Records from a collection
□ □ □
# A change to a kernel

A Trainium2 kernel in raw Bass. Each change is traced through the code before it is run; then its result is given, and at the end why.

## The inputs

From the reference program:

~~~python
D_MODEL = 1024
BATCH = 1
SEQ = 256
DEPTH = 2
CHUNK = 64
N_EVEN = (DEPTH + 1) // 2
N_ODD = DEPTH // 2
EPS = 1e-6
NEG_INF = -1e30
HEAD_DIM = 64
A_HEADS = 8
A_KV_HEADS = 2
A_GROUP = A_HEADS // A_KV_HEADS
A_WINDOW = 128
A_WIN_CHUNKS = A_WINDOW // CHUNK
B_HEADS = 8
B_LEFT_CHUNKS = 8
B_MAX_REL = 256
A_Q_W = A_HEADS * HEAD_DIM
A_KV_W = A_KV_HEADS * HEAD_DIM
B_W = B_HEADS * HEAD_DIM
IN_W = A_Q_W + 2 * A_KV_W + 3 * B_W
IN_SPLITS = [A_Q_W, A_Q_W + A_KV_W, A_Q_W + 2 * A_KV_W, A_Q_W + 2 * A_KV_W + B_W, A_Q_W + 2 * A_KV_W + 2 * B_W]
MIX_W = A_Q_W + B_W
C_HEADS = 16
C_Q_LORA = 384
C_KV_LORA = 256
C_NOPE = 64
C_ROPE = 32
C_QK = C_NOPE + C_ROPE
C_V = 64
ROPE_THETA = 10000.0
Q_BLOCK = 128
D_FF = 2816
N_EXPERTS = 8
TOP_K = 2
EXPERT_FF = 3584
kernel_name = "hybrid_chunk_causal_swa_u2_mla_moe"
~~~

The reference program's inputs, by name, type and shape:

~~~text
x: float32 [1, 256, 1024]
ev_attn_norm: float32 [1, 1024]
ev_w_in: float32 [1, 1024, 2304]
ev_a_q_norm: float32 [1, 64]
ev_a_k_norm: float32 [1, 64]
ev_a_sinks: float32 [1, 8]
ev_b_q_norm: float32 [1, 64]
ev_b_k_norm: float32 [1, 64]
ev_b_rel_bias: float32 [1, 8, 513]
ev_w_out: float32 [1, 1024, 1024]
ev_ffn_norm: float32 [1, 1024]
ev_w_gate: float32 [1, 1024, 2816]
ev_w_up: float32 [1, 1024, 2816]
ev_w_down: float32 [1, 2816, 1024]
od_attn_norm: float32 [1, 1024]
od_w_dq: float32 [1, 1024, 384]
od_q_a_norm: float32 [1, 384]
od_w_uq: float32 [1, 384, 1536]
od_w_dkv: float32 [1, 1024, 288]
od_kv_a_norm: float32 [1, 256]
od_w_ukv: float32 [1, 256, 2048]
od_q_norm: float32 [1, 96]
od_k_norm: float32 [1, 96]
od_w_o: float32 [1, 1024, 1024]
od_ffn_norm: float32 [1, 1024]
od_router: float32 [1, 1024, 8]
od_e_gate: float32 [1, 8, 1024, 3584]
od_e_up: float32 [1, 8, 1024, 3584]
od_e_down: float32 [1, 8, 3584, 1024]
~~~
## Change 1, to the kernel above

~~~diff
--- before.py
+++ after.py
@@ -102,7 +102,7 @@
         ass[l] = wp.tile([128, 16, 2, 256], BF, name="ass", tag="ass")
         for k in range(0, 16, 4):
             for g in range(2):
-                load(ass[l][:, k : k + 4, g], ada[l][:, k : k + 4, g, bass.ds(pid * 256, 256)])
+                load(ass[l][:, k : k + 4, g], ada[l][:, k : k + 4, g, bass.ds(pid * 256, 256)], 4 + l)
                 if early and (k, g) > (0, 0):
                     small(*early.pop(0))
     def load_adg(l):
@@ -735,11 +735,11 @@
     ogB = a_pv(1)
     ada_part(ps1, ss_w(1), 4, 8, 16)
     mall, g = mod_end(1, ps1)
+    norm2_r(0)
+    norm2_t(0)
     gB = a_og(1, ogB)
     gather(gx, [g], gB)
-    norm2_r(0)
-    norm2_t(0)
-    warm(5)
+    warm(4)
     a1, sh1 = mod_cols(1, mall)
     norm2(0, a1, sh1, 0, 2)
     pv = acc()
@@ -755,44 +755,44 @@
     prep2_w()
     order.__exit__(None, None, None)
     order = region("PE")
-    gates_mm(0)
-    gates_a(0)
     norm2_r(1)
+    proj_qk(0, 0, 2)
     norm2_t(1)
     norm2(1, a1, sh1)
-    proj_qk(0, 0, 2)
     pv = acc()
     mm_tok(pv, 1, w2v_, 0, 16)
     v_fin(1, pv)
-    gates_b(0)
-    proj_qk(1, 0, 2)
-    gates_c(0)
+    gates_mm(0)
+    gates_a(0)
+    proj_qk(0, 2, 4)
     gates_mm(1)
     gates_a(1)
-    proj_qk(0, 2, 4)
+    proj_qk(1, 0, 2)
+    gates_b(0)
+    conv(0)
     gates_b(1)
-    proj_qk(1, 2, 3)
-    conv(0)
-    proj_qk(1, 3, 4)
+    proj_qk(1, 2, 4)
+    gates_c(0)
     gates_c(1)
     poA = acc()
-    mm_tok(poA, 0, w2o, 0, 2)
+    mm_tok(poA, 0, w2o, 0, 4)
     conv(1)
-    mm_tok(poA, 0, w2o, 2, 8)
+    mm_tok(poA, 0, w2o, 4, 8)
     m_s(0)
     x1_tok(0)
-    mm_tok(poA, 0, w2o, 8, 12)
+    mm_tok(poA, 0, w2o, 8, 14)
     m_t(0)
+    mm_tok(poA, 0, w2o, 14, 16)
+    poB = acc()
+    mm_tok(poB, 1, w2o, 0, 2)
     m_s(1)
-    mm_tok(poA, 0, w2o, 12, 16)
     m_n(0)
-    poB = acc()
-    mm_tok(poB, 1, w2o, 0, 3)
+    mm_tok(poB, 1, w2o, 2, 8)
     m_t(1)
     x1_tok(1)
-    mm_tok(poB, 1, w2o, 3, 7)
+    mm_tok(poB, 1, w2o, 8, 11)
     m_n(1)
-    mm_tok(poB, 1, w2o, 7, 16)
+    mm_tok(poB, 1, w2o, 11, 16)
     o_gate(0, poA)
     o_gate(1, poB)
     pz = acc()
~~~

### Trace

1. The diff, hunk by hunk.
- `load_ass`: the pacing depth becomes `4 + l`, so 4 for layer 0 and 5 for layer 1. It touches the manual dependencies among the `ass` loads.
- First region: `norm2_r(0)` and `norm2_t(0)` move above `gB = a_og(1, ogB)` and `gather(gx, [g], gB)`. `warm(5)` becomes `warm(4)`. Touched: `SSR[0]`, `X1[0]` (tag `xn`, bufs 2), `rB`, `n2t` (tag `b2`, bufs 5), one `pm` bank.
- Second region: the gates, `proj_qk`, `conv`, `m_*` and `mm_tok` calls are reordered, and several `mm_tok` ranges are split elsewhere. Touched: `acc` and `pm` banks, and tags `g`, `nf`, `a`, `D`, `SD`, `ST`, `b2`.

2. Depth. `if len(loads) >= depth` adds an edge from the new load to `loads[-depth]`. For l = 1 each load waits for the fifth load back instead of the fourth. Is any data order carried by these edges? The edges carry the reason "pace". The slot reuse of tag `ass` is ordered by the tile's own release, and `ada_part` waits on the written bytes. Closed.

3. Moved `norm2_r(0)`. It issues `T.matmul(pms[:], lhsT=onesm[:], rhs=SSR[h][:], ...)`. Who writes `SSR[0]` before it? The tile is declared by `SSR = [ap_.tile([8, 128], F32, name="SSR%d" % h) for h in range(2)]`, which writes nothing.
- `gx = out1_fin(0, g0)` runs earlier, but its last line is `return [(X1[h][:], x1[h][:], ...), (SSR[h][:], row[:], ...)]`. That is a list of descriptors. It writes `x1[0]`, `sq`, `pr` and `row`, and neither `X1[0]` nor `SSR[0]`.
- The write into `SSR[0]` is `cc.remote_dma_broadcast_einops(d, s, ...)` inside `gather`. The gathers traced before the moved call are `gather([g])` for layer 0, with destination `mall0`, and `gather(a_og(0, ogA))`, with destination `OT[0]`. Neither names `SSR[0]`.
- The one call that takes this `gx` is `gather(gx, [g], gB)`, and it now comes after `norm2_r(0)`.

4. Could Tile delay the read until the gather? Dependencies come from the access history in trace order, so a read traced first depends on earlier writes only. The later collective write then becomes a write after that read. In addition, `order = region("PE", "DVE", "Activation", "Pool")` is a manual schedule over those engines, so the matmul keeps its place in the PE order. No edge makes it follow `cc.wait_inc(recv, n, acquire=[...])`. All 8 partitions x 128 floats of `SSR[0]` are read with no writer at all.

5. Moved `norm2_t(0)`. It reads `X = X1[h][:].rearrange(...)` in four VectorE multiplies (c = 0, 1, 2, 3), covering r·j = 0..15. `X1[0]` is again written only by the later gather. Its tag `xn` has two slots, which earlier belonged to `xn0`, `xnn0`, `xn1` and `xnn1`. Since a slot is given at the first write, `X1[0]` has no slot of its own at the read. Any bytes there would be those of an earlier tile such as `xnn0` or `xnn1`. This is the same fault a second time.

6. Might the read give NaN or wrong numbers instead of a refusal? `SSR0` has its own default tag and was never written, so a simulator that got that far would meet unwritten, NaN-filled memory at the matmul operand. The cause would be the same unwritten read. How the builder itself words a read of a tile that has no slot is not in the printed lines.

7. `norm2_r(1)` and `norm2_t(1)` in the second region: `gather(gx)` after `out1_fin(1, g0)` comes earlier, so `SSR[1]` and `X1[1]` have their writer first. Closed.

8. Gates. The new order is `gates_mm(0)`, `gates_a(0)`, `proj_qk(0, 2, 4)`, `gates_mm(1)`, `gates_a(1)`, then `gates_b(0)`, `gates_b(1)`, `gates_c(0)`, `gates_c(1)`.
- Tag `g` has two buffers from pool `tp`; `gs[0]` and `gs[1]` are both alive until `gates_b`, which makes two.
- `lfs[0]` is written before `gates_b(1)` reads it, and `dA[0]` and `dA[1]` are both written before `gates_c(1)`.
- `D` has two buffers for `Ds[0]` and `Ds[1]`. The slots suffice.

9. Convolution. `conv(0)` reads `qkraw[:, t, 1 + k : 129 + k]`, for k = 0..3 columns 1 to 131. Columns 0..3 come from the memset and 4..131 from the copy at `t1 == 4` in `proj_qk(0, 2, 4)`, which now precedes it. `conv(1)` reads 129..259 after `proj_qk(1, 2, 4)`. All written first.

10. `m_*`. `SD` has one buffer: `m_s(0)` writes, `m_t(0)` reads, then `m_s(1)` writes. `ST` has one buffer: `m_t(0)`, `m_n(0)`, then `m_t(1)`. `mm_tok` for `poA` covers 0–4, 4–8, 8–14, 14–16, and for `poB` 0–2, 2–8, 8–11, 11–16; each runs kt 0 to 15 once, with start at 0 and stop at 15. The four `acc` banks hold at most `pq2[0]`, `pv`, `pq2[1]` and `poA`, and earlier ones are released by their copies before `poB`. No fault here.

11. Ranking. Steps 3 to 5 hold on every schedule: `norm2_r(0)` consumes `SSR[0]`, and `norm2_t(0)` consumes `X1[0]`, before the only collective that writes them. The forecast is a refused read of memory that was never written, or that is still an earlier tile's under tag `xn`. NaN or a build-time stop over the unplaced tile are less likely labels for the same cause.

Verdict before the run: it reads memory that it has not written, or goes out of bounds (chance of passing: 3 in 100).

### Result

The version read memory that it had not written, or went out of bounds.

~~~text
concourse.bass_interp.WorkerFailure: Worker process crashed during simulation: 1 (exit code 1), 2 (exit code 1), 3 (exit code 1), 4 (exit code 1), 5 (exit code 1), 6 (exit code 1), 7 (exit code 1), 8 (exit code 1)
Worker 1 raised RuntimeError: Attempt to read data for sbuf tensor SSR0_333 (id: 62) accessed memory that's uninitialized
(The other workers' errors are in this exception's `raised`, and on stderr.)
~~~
□ □ □
• _EXERCISE BRIEF_:
Show all lines above containing "both".

• _THE ANSWER_:
- Tag `g` has two buffers from pool `tp`; `gs[0]` and `gs[1]` are both alive until `gates_b`, which makes two.
- `lfs[0]` is written before `gates_b(1)` reads it, and `dA[0]` and `dA[1]` are both written before `gates_c(1)`.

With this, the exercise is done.